**Stored data:**

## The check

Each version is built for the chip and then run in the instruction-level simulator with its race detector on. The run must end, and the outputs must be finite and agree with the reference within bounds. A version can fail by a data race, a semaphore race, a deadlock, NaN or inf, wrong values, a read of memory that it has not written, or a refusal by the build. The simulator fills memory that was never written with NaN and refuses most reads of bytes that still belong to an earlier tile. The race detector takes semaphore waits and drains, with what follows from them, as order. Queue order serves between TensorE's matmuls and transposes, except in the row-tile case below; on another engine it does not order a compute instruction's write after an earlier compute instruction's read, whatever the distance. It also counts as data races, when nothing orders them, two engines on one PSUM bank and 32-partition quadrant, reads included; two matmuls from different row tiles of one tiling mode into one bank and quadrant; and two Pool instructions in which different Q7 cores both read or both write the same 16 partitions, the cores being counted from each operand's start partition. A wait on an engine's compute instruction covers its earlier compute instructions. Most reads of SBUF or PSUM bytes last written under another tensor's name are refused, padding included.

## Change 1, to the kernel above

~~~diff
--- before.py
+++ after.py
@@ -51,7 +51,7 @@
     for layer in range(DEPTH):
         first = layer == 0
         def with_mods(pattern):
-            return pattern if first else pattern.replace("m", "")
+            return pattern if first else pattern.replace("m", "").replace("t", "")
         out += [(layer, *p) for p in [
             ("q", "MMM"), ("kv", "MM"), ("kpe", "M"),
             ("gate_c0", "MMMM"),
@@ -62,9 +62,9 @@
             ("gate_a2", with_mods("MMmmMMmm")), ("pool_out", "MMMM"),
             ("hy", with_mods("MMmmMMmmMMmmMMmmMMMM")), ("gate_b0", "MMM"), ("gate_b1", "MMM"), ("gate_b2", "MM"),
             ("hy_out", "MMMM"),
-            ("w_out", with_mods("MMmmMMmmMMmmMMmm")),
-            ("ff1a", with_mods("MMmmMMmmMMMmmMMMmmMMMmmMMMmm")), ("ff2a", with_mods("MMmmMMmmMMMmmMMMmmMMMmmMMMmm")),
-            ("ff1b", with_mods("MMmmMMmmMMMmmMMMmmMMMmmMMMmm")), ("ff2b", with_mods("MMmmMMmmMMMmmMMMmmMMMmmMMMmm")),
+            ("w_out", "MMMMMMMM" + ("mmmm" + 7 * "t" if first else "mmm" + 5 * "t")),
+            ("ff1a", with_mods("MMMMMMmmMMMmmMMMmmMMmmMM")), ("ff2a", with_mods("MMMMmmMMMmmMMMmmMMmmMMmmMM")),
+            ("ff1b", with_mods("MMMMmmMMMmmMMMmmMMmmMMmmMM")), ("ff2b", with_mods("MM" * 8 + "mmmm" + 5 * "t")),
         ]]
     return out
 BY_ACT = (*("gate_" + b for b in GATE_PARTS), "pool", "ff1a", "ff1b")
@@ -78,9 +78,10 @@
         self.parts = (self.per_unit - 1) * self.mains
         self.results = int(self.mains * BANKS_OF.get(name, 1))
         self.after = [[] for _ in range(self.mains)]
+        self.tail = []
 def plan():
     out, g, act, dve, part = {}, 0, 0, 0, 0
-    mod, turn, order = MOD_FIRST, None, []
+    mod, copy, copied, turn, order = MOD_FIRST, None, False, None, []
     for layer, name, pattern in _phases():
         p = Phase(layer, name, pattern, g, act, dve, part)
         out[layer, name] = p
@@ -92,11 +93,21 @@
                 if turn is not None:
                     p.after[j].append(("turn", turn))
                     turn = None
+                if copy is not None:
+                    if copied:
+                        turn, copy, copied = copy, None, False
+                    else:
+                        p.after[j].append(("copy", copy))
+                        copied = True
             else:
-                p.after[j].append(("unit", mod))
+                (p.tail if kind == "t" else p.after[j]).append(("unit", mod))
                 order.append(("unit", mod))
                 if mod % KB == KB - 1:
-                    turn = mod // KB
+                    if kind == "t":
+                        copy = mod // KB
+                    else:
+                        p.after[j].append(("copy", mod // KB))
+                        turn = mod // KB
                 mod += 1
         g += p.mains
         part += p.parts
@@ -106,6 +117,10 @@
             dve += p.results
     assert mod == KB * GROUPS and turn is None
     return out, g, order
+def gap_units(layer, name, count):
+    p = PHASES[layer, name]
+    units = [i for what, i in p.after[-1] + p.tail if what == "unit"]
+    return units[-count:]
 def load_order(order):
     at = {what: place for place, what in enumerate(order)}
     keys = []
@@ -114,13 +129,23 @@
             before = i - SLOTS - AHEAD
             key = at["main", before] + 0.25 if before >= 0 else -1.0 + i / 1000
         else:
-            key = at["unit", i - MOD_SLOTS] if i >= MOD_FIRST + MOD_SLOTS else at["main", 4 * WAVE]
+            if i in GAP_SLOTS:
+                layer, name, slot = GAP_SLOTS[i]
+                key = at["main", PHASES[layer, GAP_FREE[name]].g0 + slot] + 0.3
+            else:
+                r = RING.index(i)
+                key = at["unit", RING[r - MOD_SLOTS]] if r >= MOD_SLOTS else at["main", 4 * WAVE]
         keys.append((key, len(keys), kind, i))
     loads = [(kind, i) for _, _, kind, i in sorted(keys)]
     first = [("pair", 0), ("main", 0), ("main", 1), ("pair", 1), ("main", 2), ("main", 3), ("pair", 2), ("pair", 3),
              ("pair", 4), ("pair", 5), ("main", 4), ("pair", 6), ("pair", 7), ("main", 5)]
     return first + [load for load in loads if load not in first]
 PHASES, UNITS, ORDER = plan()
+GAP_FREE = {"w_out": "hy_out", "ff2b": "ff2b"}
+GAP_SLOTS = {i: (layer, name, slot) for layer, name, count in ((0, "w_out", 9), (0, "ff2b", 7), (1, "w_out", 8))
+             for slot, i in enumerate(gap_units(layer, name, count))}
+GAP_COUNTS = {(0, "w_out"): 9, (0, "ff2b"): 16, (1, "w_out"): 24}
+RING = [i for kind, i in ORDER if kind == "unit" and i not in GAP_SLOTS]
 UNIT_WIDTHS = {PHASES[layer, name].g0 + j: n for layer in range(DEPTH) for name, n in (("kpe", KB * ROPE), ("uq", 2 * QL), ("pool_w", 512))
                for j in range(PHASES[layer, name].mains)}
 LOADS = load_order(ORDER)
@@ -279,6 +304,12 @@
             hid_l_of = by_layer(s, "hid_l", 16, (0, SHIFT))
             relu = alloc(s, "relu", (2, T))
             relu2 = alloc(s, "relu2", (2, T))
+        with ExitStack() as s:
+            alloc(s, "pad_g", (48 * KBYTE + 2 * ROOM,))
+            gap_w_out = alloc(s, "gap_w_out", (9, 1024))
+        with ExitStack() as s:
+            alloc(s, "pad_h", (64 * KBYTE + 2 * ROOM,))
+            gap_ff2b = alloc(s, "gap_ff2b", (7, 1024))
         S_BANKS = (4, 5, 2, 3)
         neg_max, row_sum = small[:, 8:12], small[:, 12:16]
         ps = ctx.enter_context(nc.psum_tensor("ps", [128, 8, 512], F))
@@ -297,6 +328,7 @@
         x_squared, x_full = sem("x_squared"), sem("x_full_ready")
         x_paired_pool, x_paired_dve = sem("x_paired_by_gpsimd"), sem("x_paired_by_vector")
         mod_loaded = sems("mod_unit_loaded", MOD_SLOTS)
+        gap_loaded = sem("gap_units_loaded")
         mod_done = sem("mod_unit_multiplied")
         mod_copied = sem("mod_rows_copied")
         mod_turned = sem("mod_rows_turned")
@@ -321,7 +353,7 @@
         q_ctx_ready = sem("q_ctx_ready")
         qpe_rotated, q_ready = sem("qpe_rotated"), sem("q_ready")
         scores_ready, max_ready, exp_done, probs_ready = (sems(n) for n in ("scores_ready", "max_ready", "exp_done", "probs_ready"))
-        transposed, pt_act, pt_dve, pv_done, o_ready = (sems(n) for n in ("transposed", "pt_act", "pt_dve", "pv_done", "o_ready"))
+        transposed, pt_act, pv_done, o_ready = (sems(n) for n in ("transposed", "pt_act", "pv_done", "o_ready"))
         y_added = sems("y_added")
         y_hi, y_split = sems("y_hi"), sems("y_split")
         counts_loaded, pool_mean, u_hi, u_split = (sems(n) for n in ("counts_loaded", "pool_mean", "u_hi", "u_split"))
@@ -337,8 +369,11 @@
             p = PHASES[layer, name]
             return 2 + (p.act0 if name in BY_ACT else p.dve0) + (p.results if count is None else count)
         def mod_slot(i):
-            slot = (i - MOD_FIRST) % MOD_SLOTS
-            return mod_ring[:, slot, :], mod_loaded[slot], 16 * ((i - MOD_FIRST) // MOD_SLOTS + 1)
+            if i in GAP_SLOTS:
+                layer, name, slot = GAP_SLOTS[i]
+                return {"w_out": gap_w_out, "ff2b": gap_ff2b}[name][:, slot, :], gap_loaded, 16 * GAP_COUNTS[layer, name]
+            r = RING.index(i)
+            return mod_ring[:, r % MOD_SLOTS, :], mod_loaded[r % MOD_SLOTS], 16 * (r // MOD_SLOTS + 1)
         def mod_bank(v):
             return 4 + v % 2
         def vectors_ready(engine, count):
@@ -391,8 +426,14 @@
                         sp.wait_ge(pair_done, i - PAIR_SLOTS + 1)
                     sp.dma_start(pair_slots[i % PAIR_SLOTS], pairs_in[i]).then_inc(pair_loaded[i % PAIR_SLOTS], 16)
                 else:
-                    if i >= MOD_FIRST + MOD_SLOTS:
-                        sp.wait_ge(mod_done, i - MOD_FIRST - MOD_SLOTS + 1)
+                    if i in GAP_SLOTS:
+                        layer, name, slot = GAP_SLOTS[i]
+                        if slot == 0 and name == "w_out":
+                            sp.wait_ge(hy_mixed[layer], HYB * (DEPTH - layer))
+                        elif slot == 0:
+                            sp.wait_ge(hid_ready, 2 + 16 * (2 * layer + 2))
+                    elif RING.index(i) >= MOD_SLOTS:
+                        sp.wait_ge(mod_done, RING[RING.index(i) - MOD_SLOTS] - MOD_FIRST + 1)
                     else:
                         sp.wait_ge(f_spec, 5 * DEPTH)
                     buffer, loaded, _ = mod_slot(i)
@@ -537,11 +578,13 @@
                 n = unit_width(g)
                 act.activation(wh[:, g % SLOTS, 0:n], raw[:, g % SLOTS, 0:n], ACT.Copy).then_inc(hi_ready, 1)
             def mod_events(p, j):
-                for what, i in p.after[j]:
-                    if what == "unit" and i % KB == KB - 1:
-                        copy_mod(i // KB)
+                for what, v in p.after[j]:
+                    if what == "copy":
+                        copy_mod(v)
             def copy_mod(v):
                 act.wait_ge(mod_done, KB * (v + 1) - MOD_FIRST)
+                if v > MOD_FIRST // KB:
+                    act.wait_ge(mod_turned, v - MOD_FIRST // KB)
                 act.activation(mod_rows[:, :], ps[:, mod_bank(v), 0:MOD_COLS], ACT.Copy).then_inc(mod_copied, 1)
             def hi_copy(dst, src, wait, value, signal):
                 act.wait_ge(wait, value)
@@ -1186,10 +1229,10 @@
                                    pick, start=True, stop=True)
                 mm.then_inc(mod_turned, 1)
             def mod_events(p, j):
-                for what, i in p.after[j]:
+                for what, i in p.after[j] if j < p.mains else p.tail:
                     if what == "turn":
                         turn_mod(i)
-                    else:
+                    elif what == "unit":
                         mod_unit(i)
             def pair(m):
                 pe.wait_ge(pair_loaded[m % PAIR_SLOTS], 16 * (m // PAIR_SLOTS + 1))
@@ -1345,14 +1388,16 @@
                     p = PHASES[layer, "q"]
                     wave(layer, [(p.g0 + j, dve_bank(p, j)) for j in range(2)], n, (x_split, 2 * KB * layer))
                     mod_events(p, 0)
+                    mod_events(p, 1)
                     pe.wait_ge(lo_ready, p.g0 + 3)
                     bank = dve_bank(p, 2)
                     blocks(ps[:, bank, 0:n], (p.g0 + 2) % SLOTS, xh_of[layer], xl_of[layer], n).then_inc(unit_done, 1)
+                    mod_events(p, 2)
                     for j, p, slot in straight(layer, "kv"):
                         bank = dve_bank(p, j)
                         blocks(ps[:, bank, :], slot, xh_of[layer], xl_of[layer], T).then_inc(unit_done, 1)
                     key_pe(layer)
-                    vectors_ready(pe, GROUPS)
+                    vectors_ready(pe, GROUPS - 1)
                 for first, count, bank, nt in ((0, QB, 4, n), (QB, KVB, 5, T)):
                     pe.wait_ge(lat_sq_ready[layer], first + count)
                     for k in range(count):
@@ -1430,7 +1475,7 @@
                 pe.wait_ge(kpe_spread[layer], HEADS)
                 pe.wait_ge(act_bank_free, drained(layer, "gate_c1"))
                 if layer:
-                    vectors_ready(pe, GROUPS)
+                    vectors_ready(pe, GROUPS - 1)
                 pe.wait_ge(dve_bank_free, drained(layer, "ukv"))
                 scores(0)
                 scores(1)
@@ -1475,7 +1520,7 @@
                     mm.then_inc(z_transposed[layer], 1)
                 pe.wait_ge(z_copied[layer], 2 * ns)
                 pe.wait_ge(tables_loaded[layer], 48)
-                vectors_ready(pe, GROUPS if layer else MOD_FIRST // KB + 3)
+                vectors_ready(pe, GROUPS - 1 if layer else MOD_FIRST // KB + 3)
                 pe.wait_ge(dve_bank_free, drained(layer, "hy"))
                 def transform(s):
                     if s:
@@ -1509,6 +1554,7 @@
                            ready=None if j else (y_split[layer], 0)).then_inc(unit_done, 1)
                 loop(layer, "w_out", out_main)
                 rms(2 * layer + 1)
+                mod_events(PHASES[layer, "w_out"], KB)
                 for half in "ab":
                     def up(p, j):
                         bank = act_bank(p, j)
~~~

**Problem details:** From the entries above, write out only the lines starting at the line that holds "self.after = [[]" and ending at the line that holds "(p.tail if kind", keeping both and matching them exactly.

**Response area:**
         self.after = [[] for _ in range(self.mains)]
+        self.tail = []
 def plan():
     out, g, act, dve, part = {}, 0, 0, 0, 0
-    mod, turn, order = MOD_FIRST, None, []
+    mod, copy, copied, turn, order = MOD_FIRST, None, False, None, []
     for layer, name, pattern in _phases():
         p = Phase(layer, name, pattern, g, act, dve, part)
         out[layer, name] = p
@@ -92,11 +93,21 @@
                 if turn is not None:
                     p.after[j].append(("turn", turn))
                     turn = None
+                if copy is not None:
+                    if copied:
+                        turn, copy, copied = copy, None, False
+                    else:
+                        p.after[j].append(("copy", copy))
+                        copied = True
             else:
-                p.after[j].append(("unit", mod))
+                (p.tail if kind == "t" else p.after[j]).append(("unit", mod))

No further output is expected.